◆ What the exercise asks ◆
Filter out every line below that lacks "trickle", and copy the rest.

+++ The data

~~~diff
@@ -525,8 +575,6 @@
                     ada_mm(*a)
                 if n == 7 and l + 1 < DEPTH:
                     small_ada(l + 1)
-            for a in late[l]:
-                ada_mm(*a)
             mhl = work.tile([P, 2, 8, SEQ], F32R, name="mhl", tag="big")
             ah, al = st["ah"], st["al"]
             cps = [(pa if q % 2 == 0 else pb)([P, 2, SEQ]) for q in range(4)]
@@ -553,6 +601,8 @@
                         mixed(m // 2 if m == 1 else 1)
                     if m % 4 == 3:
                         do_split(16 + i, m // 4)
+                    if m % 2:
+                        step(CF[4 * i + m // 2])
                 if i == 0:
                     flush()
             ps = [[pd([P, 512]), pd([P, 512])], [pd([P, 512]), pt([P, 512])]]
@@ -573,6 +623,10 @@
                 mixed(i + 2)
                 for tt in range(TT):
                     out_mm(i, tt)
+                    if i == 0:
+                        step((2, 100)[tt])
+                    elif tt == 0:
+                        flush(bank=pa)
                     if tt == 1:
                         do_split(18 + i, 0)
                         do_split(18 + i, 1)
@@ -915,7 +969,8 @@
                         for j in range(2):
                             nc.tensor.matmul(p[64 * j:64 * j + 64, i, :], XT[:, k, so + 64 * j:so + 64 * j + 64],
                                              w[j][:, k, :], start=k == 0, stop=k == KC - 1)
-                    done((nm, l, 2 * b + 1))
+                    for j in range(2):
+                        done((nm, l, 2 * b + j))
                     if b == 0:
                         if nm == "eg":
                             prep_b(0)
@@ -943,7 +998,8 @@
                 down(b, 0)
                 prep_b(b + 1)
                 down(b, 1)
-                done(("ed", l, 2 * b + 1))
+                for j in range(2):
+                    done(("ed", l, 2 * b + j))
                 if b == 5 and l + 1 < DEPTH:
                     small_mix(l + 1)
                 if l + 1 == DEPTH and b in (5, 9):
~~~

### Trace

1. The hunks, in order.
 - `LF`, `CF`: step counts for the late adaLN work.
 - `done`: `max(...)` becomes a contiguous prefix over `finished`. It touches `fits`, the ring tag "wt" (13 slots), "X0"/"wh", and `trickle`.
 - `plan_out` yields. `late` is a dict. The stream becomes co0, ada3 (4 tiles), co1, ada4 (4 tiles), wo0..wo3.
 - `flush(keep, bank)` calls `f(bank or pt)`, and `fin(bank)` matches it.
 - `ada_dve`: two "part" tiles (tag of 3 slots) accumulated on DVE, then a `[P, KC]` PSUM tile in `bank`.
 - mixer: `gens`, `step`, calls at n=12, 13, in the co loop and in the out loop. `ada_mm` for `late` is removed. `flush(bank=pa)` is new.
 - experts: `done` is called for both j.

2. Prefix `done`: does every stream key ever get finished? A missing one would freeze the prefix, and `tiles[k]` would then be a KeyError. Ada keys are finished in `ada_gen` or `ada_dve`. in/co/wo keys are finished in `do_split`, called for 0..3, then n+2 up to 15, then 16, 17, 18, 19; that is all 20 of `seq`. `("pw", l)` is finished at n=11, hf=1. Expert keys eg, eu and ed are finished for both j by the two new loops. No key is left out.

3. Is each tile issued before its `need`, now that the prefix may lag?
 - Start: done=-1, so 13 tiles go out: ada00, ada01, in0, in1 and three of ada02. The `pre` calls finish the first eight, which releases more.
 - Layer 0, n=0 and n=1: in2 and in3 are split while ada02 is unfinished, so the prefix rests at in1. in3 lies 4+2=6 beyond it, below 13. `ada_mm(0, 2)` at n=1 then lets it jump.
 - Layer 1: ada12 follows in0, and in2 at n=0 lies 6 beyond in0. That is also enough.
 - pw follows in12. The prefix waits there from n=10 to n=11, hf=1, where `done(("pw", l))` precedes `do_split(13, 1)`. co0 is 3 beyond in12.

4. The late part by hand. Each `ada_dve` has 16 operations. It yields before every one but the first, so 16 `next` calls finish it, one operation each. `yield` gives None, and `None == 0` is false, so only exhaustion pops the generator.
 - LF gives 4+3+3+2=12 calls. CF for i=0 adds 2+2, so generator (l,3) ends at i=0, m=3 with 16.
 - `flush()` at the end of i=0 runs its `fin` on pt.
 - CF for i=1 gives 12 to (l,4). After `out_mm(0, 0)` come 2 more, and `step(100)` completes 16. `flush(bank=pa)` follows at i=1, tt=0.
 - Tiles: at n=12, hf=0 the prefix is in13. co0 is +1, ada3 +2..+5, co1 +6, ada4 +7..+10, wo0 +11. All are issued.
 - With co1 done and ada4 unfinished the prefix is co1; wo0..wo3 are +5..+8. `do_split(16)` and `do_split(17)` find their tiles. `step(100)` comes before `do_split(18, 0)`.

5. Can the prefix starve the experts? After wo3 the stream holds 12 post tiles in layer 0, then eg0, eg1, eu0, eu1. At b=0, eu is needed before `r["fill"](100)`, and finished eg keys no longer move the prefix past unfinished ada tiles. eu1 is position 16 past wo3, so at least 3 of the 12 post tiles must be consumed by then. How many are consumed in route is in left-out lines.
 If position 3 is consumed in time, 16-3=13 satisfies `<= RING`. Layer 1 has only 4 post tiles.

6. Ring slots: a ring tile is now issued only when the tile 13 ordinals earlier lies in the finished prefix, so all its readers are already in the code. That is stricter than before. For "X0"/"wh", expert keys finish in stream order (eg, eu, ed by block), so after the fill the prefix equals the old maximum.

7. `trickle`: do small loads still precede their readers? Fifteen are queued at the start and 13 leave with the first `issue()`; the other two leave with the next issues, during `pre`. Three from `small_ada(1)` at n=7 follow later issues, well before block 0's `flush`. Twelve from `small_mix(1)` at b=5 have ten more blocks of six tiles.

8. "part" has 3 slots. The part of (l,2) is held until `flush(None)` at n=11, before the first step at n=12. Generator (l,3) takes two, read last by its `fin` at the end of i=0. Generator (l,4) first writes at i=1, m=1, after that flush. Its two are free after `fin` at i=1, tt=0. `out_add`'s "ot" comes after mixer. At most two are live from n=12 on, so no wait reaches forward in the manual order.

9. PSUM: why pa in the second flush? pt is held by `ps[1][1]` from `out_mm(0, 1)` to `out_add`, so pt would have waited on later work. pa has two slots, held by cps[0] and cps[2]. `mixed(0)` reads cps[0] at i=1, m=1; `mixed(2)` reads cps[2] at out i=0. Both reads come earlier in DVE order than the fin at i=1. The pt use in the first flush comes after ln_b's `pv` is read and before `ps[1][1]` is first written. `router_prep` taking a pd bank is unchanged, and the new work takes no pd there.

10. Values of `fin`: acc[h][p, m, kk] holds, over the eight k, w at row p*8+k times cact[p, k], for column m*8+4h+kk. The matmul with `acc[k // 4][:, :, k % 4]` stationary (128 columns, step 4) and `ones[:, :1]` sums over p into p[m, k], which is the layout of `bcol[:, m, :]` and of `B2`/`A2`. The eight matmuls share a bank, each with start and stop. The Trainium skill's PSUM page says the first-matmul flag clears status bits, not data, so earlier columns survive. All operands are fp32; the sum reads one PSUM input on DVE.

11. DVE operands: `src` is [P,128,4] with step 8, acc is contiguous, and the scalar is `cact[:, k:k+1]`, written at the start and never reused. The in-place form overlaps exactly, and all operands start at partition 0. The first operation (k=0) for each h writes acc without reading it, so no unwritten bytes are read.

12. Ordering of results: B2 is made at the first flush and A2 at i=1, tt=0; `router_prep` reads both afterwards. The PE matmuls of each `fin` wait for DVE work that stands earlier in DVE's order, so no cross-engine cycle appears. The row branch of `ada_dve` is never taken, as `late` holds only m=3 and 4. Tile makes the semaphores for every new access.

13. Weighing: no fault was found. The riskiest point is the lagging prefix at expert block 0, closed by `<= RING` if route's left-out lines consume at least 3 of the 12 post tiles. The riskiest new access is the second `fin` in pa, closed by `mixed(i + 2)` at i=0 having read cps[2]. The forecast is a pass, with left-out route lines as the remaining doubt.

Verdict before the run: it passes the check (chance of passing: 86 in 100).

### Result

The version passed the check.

++++++

◆ Worked solution ◆
 - `done`: `max(...)` becomes a contiguous prefix over `finished`. It touches `fits`, the ring tag "wt" (13 slots), "X0"/"wh", and `trickle`.
7. `trickle`: do small loads still precede their readers? Fifteen are queued at the start and 13 leave with the first `issue()`; the other two leave with the next issues, during `pre`. Three from `small_ada(1)` at n=7 follow later issues, well before block 0's `flush`. Twelve from `small_mix(1)` at b=5 have ten more blocks of six tiles.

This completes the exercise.